> **Directions for this task**: For this listing, the lines between the one holding "The version failed with a data race." and the one holding "WRITE(gh_109) without proper", inclusive, must be set down exactly.
====================
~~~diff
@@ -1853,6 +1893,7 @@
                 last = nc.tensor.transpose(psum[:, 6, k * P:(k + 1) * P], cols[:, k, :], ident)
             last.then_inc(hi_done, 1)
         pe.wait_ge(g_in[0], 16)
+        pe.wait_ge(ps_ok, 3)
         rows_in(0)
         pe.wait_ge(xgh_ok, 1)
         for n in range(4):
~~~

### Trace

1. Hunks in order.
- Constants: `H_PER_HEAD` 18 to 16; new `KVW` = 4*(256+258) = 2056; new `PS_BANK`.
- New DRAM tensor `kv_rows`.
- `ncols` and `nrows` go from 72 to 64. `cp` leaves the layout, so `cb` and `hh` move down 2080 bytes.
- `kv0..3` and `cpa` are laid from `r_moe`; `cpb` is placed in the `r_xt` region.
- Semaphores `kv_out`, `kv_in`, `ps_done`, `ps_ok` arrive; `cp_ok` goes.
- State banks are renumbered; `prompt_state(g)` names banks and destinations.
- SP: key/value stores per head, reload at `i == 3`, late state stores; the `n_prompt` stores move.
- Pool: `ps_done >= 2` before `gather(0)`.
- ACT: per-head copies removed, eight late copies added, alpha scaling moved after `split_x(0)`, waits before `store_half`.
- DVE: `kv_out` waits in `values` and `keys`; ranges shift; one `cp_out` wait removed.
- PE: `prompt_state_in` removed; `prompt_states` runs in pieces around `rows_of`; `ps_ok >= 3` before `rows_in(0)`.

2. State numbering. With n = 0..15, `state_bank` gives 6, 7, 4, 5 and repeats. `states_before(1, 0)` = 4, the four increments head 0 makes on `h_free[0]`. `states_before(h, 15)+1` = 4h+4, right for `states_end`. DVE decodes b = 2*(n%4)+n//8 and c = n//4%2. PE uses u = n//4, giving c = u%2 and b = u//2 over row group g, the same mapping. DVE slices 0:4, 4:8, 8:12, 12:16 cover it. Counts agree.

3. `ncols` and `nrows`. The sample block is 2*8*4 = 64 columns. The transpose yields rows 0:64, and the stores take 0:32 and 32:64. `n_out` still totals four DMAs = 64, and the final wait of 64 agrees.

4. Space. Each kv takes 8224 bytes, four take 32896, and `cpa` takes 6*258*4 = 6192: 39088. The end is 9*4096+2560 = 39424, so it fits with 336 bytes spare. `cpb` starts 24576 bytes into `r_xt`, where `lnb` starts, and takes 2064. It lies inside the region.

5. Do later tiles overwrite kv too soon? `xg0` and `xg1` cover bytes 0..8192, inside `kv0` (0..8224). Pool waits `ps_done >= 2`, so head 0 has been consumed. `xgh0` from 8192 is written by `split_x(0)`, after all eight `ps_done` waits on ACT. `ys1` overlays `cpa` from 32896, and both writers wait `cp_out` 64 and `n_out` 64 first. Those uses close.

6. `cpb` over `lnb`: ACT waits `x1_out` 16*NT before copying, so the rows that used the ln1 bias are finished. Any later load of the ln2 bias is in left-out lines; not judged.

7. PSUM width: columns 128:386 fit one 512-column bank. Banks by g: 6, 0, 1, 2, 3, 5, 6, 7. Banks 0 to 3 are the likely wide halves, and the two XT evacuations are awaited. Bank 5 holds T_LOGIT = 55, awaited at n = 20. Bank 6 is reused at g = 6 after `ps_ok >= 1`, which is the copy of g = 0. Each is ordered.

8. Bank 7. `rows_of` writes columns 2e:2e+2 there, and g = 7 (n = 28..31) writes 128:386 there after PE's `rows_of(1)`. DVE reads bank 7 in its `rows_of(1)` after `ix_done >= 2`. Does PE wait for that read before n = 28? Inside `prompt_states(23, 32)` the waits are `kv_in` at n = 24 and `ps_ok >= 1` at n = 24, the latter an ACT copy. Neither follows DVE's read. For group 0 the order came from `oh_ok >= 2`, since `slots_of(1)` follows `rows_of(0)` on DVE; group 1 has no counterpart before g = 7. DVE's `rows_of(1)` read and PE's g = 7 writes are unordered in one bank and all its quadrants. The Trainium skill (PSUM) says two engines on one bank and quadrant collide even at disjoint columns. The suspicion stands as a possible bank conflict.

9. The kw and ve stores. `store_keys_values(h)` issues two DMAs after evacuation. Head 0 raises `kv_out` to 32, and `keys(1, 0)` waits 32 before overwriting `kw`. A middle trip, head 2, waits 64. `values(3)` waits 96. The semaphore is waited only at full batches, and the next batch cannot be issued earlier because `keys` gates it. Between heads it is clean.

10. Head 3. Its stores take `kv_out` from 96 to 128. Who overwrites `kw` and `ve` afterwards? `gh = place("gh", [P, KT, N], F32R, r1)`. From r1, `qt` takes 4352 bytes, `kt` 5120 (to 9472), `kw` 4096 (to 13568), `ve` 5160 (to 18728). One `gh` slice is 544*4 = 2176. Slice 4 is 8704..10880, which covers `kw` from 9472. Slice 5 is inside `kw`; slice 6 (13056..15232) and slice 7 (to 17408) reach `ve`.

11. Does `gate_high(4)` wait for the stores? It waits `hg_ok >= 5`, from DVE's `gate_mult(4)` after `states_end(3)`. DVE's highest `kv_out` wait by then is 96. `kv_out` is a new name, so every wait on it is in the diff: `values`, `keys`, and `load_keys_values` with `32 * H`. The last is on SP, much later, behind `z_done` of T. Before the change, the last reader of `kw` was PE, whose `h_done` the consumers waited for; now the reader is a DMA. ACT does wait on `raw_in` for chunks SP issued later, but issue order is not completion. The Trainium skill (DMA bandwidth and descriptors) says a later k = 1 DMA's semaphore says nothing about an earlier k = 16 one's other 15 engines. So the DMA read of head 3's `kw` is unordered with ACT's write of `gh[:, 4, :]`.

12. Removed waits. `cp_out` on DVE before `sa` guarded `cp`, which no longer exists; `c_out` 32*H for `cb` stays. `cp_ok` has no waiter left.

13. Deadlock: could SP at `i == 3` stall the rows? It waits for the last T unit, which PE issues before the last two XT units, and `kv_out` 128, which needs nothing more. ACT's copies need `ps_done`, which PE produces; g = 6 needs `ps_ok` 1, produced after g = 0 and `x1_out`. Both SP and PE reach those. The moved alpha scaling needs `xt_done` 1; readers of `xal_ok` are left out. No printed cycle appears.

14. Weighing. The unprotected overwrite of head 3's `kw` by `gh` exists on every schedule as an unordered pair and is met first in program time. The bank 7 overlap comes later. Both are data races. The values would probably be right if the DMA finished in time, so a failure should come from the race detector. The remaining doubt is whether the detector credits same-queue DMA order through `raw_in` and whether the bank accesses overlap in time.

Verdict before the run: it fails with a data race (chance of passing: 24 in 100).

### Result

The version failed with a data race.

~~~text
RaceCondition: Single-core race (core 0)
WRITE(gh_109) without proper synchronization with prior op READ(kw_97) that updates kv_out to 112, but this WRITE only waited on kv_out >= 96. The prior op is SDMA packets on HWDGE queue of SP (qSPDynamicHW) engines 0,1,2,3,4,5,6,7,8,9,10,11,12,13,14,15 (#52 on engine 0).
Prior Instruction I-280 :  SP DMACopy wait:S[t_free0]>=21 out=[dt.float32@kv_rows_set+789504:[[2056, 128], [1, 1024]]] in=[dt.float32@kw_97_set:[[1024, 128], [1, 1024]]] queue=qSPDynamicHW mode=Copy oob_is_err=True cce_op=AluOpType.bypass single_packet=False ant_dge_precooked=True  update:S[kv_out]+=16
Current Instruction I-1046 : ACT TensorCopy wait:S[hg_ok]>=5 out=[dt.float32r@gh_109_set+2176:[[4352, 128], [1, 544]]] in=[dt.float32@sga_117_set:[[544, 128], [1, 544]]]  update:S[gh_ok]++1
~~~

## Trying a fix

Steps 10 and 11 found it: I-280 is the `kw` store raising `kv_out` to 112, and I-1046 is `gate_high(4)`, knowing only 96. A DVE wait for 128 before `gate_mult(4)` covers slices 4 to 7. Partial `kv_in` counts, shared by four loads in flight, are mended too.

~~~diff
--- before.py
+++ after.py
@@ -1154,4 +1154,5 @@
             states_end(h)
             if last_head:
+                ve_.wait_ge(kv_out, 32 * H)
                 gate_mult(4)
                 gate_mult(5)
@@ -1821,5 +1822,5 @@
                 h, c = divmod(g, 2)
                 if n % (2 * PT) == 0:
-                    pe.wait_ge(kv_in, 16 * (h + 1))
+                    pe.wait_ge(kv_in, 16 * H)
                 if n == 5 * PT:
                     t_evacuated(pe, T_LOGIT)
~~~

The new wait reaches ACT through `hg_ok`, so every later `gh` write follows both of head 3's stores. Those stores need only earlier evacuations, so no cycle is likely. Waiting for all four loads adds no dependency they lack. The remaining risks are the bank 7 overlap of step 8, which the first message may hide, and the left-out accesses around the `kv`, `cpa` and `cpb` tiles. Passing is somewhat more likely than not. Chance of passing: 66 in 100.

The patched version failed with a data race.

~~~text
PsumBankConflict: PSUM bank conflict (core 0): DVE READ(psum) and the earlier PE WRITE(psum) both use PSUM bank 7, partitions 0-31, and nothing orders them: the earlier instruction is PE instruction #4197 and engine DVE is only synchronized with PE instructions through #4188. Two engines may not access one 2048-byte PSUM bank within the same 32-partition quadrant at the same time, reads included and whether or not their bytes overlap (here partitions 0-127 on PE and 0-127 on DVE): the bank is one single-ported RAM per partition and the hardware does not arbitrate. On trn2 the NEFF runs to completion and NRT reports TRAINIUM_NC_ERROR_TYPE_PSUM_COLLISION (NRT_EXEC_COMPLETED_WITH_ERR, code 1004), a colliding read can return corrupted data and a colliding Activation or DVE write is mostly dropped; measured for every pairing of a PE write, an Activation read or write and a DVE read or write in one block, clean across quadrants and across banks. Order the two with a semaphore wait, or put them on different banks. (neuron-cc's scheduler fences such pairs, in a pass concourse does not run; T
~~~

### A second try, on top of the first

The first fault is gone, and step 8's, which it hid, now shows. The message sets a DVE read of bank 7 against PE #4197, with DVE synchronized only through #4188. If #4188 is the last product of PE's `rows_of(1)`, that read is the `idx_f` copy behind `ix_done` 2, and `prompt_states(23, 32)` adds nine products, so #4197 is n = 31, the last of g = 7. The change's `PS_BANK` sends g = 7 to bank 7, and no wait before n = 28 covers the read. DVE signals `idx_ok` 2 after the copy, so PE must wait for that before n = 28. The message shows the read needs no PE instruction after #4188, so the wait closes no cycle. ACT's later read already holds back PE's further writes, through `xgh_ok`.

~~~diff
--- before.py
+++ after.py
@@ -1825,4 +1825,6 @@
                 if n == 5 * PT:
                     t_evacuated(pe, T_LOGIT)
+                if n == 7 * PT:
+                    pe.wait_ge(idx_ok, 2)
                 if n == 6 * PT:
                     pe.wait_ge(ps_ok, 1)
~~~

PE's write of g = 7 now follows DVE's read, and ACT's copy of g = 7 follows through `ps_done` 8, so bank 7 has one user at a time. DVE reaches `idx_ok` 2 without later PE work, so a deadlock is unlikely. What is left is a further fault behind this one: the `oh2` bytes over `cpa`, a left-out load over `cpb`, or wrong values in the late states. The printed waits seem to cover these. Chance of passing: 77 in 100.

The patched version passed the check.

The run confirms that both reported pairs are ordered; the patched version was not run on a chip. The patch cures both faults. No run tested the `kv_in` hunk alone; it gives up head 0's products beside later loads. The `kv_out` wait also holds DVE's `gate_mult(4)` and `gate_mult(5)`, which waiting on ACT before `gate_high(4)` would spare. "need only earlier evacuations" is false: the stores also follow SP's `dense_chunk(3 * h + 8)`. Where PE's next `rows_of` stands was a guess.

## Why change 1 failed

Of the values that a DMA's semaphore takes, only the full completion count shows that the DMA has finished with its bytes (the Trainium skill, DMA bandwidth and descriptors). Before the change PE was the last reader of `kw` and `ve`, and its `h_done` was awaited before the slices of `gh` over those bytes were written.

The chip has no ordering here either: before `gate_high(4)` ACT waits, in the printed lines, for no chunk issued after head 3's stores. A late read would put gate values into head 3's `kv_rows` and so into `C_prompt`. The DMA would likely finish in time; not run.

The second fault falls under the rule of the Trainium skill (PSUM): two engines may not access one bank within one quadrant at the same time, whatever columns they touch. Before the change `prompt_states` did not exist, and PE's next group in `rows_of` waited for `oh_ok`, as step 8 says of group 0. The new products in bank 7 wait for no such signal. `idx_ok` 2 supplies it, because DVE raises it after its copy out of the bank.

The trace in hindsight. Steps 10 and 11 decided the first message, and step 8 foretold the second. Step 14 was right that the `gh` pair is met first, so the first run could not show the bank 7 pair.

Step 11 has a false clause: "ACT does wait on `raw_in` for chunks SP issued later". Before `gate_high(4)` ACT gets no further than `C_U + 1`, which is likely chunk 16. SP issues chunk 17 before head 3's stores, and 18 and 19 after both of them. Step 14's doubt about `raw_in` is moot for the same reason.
====================
> **Written solution**:
The version failed with a data race.

~~~text
RaceCondition: Single-core race (core 0)
WRITE(gh_109) without proper synchronization with prior op READ(kw_97) that updates kv_out to 112, but this WRITE only waited on kv_out >= 96. The prior op is SDMA packets on HWDGE queue of SP (qSPDynamicHW) engines 0,1,2,3,4,5,6,7,8,9,10,11,12,13,14,15 (#52 on engine 0).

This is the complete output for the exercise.